EXERCISE REQUIREMENTS: When you reach the line in the data below that contains "- A new transpose", please start repeating lines exactly, and stop after the line that contains "2. Identity and", repeating nothing else.

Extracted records

◆ ◆ ◆ ◆

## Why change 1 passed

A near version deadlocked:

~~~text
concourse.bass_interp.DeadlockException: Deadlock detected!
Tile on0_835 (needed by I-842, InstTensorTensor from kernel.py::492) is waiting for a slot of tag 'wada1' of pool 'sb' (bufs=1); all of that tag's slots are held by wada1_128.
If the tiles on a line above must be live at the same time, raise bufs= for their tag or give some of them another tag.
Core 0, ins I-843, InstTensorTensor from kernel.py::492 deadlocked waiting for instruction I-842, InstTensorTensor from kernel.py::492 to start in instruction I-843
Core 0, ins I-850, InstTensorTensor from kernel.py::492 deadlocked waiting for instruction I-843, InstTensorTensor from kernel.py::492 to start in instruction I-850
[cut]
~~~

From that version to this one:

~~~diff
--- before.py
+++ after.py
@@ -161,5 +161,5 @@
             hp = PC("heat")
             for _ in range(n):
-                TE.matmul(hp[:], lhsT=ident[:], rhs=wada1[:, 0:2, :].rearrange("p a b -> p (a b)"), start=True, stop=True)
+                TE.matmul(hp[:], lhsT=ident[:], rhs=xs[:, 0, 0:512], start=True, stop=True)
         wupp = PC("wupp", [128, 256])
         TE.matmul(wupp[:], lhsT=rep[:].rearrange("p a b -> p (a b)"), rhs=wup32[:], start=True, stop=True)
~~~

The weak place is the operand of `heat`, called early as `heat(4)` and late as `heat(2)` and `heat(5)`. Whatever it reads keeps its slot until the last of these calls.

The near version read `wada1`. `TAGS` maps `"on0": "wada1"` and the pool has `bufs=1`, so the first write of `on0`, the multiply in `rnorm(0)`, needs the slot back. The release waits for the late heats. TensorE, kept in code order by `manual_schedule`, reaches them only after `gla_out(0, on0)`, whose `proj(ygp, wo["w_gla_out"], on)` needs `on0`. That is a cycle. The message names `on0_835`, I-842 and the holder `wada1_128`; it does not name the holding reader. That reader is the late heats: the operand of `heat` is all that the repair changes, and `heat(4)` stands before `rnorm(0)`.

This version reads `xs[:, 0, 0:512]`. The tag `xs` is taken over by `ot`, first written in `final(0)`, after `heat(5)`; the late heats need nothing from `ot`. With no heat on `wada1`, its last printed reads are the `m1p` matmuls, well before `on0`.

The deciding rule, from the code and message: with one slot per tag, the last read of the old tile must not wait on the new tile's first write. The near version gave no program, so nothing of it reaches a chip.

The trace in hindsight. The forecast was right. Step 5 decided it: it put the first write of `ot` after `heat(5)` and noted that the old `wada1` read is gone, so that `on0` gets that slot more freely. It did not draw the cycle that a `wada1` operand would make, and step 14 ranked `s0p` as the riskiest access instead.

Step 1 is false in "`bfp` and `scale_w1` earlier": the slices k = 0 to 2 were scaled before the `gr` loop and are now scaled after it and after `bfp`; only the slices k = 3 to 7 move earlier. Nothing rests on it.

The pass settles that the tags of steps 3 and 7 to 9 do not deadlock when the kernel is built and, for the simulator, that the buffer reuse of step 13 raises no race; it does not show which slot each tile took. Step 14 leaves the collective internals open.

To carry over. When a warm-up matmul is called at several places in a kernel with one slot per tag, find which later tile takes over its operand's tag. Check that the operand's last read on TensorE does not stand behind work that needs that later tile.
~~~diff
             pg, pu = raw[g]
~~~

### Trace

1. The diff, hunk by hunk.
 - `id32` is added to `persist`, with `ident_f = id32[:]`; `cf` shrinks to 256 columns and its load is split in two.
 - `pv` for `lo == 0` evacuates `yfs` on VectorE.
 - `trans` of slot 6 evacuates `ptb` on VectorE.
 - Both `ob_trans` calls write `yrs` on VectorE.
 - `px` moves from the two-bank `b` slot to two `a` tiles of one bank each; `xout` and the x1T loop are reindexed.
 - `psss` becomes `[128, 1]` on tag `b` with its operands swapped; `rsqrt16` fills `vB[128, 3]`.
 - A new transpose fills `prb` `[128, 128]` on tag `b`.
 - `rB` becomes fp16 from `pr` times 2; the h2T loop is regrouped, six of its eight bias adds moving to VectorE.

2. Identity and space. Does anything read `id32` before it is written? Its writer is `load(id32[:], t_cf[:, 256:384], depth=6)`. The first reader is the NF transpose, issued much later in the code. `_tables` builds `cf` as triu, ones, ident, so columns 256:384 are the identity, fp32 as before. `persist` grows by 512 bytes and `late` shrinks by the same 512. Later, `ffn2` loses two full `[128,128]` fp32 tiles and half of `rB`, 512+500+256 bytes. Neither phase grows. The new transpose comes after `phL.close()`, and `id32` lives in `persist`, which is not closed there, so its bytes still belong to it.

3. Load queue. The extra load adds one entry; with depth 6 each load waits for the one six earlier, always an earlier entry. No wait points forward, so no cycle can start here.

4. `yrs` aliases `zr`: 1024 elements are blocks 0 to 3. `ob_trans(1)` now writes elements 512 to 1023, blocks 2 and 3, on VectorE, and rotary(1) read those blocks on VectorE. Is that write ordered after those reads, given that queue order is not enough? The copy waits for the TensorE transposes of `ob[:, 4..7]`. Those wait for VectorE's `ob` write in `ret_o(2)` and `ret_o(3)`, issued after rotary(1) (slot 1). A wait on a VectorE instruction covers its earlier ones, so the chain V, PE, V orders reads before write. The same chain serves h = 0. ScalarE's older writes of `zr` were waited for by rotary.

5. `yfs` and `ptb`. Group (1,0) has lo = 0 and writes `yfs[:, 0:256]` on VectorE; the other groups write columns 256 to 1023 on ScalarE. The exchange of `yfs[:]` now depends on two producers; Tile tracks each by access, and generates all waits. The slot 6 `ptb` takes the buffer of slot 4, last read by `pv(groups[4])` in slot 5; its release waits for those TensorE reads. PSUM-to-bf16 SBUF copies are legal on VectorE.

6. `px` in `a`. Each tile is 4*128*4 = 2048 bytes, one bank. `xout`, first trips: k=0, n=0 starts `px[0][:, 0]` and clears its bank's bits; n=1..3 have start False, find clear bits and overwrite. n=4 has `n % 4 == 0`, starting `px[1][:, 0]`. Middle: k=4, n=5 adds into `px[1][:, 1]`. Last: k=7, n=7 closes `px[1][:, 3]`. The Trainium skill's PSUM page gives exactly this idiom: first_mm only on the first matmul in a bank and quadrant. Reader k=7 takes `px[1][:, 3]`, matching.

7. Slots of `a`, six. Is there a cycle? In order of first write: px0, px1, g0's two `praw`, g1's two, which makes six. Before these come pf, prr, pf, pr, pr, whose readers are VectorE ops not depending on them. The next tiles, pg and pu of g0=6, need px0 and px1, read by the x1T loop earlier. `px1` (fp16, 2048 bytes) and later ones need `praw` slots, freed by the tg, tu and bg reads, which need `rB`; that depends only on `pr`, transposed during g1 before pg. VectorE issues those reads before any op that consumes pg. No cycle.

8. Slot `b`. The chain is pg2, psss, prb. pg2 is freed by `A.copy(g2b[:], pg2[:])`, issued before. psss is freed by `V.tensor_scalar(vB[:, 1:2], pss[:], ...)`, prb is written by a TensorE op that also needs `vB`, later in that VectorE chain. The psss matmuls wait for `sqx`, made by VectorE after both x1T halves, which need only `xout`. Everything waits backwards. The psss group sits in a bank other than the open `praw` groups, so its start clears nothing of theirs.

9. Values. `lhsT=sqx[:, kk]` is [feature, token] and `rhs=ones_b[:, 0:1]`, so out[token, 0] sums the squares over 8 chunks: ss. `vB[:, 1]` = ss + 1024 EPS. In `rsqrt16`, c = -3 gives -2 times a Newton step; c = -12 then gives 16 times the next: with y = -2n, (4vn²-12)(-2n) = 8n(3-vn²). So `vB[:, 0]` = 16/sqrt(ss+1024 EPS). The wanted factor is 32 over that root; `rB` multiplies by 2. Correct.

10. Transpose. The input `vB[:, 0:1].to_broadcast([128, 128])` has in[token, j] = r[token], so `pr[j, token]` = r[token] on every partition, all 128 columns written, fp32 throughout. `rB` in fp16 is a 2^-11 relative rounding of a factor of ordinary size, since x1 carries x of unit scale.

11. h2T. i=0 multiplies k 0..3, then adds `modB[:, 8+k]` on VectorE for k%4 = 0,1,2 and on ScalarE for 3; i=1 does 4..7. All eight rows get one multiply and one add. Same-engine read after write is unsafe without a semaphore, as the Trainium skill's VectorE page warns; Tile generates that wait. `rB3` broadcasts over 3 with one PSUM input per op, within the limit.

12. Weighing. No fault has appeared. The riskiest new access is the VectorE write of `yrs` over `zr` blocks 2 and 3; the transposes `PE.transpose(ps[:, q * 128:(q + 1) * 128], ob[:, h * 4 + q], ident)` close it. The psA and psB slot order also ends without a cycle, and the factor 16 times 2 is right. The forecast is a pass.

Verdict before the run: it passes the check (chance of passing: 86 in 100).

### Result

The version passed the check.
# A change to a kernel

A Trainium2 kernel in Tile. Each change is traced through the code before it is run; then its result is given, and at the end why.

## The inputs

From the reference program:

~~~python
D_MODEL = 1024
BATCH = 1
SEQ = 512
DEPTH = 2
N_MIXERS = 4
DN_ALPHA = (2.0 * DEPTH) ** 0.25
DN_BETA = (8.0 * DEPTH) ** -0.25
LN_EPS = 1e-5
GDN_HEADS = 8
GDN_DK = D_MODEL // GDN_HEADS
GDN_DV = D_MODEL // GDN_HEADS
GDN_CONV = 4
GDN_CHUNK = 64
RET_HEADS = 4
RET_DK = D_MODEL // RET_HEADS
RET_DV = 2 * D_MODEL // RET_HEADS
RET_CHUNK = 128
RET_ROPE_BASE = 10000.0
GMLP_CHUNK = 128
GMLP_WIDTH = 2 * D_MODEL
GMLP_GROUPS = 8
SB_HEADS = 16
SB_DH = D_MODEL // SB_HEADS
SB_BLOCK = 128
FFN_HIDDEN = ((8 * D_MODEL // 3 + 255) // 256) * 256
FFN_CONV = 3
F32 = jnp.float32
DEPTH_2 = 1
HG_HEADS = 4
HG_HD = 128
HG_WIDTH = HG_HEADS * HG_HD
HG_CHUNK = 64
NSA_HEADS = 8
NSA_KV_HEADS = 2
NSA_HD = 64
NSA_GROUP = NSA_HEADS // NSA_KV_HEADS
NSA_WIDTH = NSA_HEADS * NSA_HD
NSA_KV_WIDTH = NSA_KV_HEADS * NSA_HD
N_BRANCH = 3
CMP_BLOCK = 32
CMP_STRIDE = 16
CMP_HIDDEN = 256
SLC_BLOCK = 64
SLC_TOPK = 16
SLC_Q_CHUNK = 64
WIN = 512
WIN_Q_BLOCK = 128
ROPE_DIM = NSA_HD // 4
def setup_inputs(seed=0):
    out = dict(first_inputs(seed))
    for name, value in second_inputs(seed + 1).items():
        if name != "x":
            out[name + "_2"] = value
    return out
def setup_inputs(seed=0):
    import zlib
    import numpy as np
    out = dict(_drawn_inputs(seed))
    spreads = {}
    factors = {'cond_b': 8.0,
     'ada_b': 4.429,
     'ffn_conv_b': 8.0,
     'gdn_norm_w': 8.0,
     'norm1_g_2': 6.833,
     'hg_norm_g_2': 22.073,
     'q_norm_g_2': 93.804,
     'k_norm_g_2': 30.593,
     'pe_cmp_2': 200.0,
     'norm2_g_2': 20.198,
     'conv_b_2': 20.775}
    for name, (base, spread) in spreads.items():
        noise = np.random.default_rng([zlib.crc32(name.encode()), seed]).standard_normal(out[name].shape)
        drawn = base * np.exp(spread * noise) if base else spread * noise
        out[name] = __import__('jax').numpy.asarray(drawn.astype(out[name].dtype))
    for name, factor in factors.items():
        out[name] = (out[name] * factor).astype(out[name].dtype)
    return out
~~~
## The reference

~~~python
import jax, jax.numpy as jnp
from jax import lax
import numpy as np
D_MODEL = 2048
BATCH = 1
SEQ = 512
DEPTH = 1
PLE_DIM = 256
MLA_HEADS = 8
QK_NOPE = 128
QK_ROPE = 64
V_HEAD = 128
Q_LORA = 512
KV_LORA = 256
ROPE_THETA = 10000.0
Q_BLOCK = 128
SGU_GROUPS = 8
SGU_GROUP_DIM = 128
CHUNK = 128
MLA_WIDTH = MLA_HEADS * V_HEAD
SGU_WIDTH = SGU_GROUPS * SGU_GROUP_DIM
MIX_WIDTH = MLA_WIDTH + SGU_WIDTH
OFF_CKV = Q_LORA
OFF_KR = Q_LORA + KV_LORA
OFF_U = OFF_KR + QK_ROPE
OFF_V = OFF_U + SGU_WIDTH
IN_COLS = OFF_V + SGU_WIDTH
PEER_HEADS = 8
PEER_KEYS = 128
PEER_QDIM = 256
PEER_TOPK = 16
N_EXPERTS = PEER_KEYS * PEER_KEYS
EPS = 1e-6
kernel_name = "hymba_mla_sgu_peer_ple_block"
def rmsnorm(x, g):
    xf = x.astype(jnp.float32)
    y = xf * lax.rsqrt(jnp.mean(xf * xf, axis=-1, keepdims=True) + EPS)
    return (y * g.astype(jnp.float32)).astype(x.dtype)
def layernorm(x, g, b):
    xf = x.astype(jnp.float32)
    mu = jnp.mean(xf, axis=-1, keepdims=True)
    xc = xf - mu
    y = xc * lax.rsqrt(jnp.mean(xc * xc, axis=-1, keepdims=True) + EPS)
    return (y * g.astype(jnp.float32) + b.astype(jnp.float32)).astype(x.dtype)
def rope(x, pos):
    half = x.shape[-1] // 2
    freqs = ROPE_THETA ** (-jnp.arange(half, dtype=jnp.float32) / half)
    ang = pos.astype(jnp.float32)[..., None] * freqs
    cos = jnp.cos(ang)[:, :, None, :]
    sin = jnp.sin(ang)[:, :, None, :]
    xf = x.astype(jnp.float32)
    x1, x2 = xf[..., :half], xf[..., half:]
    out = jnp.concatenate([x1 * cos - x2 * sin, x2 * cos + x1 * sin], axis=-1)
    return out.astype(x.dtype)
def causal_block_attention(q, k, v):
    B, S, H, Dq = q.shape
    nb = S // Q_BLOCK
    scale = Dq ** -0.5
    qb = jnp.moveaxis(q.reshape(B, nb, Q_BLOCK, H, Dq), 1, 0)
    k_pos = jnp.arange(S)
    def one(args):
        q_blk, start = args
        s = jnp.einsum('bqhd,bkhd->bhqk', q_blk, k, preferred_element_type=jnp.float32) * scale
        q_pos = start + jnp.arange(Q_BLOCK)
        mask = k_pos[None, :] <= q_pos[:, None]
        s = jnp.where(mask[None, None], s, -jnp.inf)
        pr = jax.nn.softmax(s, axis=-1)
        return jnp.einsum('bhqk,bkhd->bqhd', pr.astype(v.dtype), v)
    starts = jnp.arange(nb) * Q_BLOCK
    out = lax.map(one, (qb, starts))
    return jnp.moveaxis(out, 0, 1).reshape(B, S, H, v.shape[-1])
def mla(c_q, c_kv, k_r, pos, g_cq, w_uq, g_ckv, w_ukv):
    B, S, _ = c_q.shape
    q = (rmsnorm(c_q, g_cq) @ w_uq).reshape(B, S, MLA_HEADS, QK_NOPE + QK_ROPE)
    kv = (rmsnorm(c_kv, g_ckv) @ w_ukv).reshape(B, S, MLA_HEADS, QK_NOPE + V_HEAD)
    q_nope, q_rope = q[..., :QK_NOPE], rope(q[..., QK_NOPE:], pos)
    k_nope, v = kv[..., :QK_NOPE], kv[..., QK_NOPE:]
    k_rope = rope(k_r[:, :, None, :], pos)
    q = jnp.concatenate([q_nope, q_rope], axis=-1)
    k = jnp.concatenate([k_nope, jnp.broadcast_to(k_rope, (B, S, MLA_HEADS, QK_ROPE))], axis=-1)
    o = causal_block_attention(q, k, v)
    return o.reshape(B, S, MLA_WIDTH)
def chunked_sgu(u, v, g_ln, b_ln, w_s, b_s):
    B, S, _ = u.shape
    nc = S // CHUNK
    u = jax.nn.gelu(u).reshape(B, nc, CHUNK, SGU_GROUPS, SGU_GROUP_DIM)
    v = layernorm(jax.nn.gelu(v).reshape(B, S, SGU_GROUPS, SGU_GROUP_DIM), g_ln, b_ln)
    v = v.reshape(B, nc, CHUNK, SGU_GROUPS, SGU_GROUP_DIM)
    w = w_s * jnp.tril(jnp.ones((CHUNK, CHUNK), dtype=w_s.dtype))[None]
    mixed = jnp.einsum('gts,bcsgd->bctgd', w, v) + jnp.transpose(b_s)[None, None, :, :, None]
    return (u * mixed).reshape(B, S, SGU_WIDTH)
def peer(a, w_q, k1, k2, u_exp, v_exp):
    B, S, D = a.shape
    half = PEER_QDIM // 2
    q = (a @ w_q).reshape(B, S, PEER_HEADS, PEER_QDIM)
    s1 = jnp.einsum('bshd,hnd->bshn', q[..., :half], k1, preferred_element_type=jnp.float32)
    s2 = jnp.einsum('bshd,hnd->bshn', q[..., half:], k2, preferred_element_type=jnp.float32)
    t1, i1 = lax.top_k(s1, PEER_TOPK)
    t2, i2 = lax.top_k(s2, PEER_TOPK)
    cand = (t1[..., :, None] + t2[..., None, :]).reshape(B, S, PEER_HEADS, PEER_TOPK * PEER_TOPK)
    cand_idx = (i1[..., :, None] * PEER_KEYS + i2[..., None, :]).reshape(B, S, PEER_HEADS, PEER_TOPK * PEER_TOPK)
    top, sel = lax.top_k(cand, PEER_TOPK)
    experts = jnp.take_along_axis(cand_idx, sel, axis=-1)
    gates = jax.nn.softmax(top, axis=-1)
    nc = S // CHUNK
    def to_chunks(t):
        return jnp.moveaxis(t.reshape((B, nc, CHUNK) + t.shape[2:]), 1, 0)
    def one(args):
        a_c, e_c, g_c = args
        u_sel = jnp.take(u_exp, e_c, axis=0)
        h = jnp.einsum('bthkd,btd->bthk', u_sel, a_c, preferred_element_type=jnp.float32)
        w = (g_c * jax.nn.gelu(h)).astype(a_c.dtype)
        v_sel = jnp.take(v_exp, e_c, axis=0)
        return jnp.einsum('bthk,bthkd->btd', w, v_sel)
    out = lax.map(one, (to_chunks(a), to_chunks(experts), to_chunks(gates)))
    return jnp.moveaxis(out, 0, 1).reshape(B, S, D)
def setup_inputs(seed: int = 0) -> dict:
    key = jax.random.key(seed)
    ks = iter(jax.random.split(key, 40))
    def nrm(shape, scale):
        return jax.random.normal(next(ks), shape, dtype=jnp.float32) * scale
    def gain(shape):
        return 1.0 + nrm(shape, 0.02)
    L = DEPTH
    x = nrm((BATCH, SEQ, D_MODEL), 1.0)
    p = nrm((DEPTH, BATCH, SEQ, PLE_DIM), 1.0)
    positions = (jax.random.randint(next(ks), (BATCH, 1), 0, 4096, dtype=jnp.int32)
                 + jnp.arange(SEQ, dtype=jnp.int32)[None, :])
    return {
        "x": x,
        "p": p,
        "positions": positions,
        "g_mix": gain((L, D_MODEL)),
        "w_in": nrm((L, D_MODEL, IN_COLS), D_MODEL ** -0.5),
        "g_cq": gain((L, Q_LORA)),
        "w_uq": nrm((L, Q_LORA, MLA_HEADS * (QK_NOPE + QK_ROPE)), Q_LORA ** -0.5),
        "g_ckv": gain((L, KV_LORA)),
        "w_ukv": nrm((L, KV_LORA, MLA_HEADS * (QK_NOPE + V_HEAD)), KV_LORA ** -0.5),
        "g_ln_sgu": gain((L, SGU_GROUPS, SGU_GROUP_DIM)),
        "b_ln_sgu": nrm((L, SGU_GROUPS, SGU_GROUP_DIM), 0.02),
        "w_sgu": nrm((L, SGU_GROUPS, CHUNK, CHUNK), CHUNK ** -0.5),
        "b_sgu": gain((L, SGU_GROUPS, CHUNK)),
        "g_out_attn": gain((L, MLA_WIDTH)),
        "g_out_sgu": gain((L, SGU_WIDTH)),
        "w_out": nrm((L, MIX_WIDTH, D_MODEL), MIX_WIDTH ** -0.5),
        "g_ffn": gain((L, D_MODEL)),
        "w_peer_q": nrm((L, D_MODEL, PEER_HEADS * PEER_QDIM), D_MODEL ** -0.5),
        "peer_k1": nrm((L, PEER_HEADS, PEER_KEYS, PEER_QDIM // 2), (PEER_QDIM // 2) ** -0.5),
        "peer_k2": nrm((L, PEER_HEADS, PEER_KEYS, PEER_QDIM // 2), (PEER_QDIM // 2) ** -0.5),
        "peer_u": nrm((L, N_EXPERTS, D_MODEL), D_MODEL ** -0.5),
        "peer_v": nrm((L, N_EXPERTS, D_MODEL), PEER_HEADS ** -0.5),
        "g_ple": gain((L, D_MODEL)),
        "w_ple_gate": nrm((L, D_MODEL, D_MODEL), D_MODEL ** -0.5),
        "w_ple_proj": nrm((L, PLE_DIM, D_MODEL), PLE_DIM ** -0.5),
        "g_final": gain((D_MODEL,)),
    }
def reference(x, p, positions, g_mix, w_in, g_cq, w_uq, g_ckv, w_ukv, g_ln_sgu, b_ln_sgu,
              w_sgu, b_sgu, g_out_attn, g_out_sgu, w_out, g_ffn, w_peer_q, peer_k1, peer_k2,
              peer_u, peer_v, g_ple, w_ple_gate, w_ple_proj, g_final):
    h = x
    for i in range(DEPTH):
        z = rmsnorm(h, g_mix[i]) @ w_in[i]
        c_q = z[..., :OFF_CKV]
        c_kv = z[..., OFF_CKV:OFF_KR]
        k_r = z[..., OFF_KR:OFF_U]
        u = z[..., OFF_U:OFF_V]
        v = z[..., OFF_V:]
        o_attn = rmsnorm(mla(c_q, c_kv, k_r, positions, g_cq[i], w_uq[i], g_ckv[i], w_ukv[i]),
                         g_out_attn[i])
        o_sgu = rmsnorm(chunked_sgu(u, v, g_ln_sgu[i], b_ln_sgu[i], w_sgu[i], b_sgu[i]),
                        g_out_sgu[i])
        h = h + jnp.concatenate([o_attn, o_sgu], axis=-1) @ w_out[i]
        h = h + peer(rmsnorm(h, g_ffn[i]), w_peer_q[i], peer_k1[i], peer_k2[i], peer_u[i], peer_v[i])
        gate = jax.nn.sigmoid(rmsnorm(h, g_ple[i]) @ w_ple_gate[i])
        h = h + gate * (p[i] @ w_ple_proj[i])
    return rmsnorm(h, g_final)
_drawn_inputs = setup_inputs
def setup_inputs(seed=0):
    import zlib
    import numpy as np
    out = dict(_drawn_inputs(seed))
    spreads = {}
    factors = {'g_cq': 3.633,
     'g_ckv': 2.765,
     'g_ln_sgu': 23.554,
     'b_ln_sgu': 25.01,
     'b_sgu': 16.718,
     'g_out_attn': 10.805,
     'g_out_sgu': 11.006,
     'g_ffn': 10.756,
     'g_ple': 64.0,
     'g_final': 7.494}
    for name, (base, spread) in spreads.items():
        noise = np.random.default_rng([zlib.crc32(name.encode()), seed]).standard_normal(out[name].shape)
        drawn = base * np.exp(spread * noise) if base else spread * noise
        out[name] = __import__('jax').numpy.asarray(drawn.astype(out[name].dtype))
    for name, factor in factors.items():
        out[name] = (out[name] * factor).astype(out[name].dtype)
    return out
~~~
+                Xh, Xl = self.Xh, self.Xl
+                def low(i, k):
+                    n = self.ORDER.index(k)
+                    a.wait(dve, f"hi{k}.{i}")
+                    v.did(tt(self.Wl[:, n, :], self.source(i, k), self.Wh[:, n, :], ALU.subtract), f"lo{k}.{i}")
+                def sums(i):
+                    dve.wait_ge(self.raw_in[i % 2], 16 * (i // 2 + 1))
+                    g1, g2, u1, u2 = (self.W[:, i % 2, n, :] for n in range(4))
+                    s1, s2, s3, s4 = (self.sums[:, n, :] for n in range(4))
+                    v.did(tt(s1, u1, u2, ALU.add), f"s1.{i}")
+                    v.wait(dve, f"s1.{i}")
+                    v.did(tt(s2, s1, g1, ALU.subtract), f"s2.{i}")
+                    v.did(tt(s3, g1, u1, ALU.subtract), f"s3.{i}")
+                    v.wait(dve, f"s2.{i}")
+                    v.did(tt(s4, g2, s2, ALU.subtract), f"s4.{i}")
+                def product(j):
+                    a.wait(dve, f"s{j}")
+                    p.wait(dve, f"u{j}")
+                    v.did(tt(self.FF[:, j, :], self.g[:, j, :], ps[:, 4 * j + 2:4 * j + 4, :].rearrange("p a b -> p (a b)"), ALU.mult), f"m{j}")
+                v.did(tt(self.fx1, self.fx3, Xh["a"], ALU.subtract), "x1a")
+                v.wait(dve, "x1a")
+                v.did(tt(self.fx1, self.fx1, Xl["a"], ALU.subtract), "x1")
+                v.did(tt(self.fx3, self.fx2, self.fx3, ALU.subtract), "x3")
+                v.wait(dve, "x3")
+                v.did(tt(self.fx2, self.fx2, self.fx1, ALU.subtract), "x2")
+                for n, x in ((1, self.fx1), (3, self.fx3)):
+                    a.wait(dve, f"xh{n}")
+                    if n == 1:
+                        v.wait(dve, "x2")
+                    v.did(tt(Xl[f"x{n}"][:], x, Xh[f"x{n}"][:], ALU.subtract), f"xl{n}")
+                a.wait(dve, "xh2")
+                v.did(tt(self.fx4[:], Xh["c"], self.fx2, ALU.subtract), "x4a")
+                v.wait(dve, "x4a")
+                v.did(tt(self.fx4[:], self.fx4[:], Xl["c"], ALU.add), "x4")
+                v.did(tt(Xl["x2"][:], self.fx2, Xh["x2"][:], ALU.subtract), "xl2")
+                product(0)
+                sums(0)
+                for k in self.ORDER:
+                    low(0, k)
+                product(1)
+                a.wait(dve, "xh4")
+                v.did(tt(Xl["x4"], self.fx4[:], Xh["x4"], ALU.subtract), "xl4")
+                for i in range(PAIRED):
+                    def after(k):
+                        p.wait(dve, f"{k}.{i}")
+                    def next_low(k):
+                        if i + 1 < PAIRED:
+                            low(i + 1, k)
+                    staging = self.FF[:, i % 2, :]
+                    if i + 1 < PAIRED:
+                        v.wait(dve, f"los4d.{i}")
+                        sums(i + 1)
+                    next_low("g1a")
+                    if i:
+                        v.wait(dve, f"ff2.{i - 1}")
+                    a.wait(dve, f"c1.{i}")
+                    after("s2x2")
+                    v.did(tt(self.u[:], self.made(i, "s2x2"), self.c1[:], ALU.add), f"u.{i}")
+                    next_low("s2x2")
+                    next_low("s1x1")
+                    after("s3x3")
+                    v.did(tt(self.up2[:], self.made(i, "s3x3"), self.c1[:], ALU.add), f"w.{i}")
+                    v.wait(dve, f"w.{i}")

◆ ◆ ◆ ◆

WRITTEN ANSWER:
 - A new transpose fills `prb` `[128, 128]` on tag `b`.
 - `rB` becomes fp16 from `pr` times 2; the h2T loop is regrouped, six of its eight bias adds moving to VectorE.

2. Identity and space. Does anything read `id32` before it is written? Its writer is `load(id32[:], t_cf[:, 256:384], depth=6)`. The first reader is the NF transpose, issued much later in the code. `_tables` builds `cf` as triu, ones, ident, so columns 256:384 are the identity, fp32 as before. `persist` grows by 512 bytes and `late` shrinks by the same 512. Later, `ffn2` loses two full `[128,128]` fp32 tiles and half of `rB`, 512+500+256 bytes. Neither phase grows. The new transpose comes after `phL.close()`, and `id32` lives in `persist`, which is not closed there, so its bytes still belong to it.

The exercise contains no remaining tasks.